Each entry here needs to be given again exactly.

──────── DATA LISTING ────────

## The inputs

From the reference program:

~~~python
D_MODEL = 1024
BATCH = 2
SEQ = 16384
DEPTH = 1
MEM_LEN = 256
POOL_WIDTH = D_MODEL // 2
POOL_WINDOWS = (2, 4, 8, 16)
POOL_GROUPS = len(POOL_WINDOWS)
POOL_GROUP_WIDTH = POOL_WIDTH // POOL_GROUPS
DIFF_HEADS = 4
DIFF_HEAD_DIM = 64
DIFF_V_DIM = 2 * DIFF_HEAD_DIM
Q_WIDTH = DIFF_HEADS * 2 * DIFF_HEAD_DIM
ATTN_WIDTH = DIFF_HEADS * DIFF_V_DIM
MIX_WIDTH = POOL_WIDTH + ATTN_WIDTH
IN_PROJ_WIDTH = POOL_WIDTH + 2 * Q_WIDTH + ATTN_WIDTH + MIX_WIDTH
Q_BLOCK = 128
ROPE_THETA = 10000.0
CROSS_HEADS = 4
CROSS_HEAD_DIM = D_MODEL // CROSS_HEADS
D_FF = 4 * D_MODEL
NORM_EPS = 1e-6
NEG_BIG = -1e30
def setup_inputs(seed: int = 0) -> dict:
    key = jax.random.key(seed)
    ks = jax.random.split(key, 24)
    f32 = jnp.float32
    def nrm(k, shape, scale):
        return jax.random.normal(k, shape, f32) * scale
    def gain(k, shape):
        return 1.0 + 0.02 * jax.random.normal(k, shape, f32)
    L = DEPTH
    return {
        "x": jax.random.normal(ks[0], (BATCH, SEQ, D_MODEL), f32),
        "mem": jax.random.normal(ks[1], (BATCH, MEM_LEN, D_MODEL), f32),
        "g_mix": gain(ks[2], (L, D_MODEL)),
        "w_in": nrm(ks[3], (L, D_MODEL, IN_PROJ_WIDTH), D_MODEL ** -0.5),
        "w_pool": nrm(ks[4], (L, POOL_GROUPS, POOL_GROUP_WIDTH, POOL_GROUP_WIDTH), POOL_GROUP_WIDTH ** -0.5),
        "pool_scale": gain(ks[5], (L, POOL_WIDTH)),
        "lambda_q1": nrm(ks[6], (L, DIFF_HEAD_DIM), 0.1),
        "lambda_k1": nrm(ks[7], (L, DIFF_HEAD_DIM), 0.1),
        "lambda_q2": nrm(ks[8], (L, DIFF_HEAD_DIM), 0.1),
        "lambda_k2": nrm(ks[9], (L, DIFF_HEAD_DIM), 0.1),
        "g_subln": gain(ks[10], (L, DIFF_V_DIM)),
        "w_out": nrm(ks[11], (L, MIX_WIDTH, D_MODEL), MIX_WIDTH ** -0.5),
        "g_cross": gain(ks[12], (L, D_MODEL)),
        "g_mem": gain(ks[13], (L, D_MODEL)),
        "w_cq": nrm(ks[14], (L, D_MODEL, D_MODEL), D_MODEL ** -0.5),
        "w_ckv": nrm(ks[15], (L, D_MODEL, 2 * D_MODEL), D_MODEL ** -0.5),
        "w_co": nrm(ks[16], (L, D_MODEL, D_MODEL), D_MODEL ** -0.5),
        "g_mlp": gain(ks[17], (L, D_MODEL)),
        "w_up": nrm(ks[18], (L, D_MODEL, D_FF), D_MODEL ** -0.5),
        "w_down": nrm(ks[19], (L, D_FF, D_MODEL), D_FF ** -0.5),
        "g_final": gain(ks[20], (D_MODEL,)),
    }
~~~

────────

> SOLVED EXERCISE:
## The inputs

From the reference program:

~~~python
D_MODEL = 1024
BATCH = 2
SEQ = 16384
DEPTH = 1
MEM_LEN = 256
POOL_WIDTH = D_MODEL // 2
POOL_WINDOWS = (2, 4, 8, 16)
POOL_GROUPS = len(POOL_WINDOWS)
POOL_GROUP_WIDTH = POOL_WIDTH // POOL_GROUPS
DIFF_HEADS = 4
DIFF_HEAD_DIM = 64
DIFF_V_DIM = 2 * DIFF_HEAD_DIM
Q_WIDTH = DIFF_HEADS * 2 * DIFF_HEAD_DIM
ATTN_WIDTH = DIFF_HEADS * DIFF_V_DIM
MIX_WIDTH = POOL_WIDTH + ATTN_WIDTH
IN_PROJ_WIDTH = POOL_WIDTH + 2 * Q_WIDTH + ATTN_WIDTH + MIX_WIDTH
Q_BLOCK = 128
ROPE_THETA = 10000.0
CROSS_HEADS = 4
CROSS_HEAD_DIM = D_MODEL // CROSS_HEADS
D_FF = 4 * D_MODEL
NORM_EPS = 1e-6
NEG_BIG = -1e30
def setup_inputs(seed: int = 0) -> dict:
    key = jax.random.key(seed)
    ks = jax.random.split(key, 24)
    f32 = jnp.float32
    def nrm(k, shape, scale):
        return jax.random.normal(k, shape, f32) * scale
    def gain(k, shape):
        return 1.0 + 0.02 * jax.random.normal(k, shape, f32)
    L = DEPTH
    return {
        "x": jax.random.normal(ks[0], (BATCH, SEQ, D_MODEL), f32),
        "mem": jax.random.normal(ks[1], (BATCH, MEM_LEN, D_MODEL), f32),
        "g_mix": gain(ks[2], (L, D_MODEL)),
        "w_in": nrm(ks[3], (L, D_MODEL, IN_PROJ_WIDTH), D_MODEL ** -0.5),
        "w_pool": nrm(ks[4], (L, POOL_GROUPS, POOL_GROUP_WIDTH, POOL_GROUP_WIDTH), POOL_GROUP_WIDTH ** -0.5),
        "pool_scale": gain(ks[5], (L, POOL_WIDTH)),
        "lambda_q1": nrm(ks[6], (L, DIFF_HEAD_DIM), 0.1),
        "lambda_k1": nrm(ks[7], (L, DIFF_HEAD_DIM), 0.1),
        "lambda_q2": nrm(ks[8], (L, DIFF_HEAD_DIM), 0.1),
        "lambda_k2": nrm(ks[9], (L, DIFF_HEAD_DIM), 0.1),
        "g_subln": gain(ks[10], (L, DIFF_V_DIM)),
        "w_out": nrm(ks[11], (L, MIX_WIDTH, D_MODEL), MIX_WIDTH ** -0.5),
        "g_cross": gain(ks[12], (L, D_MODEL)),
        "g_mem": gain(ks[13], (L, D_MODEL)),
        "w_cq": nrm(ks[14], (L, D_MODEL, D_MODEL), D_MODEL ** -0.5),
        "w_ckv": nrm(ks[15], (L, D_MODEL, 2 * D_MODEL), D_MODEL ** -0.5),
        "w_co": nrm(ks[16], (L, D_MODEL, D_MODEL), D_MODEL ** -0.5),
        "g_mlp": gain(ks[17], (L, D_MODEL)),
        "w_up": nrm(ks[18], (L, D_MODEL, D_FF), D_MODEL ** -0.5),
        "w_down": nrm(ks[19], (L, D_FF, D_MODEL), D_FF ** -0.5),
        "g_final": gain(ks[20], (D_MODEL,)),
    }
~~~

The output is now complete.